START Material provided

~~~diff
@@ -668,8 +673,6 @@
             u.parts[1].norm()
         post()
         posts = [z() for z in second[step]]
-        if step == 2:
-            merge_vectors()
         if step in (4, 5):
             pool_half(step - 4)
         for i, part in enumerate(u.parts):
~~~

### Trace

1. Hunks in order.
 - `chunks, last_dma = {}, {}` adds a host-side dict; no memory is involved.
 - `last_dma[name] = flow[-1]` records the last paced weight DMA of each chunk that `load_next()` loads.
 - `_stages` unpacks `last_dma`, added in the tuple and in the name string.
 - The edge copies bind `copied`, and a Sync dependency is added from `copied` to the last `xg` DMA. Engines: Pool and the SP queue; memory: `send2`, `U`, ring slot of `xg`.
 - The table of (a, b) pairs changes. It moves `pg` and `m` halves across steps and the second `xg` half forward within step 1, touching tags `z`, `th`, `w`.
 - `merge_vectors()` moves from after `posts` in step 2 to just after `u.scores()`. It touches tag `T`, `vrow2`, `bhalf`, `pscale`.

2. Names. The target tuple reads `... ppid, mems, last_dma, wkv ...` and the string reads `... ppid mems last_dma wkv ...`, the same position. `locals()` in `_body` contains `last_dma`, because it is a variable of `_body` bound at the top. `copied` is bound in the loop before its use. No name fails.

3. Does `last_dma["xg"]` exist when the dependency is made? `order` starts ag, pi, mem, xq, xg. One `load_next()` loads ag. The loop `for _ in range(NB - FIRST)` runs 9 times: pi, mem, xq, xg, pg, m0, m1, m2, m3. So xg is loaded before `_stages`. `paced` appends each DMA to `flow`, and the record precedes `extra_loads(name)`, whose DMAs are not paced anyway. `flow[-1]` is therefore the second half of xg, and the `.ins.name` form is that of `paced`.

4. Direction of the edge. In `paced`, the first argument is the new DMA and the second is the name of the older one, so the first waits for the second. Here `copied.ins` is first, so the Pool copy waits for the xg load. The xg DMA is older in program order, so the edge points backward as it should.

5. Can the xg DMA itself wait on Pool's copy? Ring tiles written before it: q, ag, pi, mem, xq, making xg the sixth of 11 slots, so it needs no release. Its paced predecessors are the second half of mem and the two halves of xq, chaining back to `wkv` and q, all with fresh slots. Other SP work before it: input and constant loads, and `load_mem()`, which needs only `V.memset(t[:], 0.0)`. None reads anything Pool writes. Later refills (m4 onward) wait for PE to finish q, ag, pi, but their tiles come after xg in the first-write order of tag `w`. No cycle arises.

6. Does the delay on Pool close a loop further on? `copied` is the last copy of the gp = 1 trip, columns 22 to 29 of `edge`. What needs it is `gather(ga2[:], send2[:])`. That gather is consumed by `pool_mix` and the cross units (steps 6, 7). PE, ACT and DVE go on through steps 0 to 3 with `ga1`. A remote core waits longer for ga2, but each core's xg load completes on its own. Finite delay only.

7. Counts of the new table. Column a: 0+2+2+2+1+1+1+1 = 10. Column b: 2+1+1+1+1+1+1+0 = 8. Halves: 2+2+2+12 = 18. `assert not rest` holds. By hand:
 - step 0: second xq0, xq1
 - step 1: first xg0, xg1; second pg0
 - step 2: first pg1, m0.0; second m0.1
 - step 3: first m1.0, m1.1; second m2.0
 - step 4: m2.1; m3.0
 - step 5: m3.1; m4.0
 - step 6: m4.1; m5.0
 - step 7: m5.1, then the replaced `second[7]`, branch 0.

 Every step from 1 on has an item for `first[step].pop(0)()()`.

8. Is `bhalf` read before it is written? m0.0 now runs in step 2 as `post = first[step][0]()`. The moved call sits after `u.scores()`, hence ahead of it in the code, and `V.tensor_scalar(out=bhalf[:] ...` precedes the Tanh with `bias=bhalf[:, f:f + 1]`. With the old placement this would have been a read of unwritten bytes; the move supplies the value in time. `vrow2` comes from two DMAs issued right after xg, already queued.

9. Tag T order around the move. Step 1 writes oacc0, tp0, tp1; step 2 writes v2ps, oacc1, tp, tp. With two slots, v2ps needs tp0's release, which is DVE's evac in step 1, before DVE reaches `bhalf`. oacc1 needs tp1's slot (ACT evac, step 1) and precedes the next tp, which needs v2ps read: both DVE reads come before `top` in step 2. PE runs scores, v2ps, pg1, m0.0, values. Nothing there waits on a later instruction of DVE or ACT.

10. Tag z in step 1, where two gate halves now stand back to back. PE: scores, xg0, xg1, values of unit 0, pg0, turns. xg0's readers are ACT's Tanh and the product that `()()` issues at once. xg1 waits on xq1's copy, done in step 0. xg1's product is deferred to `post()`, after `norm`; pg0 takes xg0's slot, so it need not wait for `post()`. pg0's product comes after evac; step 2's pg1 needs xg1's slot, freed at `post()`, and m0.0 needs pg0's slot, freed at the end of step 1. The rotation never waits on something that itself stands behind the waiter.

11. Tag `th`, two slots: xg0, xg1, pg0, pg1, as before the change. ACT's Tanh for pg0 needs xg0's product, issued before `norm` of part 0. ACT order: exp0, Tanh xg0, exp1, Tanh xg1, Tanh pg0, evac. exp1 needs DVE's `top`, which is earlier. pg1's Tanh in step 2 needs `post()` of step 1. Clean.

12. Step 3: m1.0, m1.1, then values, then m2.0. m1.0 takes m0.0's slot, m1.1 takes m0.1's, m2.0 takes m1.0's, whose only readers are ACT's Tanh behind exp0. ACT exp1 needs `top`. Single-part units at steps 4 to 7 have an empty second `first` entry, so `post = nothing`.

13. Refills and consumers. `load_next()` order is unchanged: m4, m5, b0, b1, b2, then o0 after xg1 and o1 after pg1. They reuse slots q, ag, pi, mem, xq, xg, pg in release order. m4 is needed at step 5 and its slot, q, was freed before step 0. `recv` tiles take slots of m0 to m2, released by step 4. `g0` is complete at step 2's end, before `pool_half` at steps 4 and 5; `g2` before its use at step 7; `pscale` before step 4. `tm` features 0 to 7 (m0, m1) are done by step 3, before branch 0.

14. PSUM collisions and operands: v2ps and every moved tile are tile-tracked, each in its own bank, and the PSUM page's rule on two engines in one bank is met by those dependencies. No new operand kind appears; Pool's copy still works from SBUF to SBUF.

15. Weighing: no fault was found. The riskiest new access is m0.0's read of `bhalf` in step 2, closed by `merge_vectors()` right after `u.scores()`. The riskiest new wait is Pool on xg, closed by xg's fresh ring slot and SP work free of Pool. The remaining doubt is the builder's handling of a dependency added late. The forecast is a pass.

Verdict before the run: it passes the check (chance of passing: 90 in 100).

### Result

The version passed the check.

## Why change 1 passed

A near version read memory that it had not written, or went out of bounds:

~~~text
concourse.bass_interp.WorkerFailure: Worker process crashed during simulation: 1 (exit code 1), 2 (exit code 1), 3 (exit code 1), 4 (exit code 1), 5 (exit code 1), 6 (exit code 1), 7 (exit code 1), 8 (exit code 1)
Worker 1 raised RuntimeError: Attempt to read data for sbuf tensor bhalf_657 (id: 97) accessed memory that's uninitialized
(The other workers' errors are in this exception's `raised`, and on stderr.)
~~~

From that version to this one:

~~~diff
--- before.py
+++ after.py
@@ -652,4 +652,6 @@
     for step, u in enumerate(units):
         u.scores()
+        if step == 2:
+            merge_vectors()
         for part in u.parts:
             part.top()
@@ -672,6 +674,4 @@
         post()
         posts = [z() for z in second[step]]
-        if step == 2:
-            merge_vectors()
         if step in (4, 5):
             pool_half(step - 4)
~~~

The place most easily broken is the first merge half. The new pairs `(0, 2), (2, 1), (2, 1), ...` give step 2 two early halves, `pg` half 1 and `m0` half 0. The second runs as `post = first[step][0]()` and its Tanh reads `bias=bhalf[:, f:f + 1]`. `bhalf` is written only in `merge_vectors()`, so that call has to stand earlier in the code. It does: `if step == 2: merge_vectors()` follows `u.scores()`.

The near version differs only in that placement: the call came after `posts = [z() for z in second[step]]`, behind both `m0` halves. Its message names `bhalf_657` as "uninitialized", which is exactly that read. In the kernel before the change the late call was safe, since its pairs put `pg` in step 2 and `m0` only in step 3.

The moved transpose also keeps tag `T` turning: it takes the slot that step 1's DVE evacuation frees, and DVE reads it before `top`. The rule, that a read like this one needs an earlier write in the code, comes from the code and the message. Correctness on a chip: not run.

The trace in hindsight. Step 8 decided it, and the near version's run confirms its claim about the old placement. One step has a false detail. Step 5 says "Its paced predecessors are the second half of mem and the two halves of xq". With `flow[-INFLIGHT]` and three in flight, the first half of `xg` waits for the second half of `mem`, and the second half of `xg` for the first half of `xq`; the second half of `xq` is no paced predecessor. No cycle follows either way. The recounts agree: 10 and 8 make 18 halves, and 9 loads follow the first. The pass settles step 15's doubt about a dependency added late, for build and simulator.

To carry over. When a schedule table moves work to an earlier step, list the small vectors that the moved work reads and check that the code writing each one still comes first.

END Material provided

About this exercise | Scan the entries above and copy each line where "DMAs" occurs.

Task answer |
3. Does `last_dma["xg"]` exist when the dependency is made? `order` starts ag, pi, mem, xq, xg. One `load_next()` loads ag. The loop `for _ in range(NB - FIRST)` runs 9 times: pi, mem, xq, xg, pg, m0, m1, m2, m3. So xg is loaded before `_stages`. `paced` appends each DMA to `flow`, and the record precedes `extra_loads(name)`, whose DMAs are not paced anyway. `flow[-1]` is therefore the second half of xg, and the `.ins.name` form is that of `paced`.
8. Is `bhalf` read before it is written? m0.0 now runs in step 2 as `post = first[step][0]()`. The moved call sits after `u.scores()`, hence ahead of it in the code, and `V.tensor_scalar(out=bhalf[:] ...` precedes the Tanh with `bias=bhalf[:, f:f + 1]`. With the old placement this would have been a read of unwritten bytes; the move supplies the value in time. `vrow2` comes from two DMAs issued right after xg, already queued.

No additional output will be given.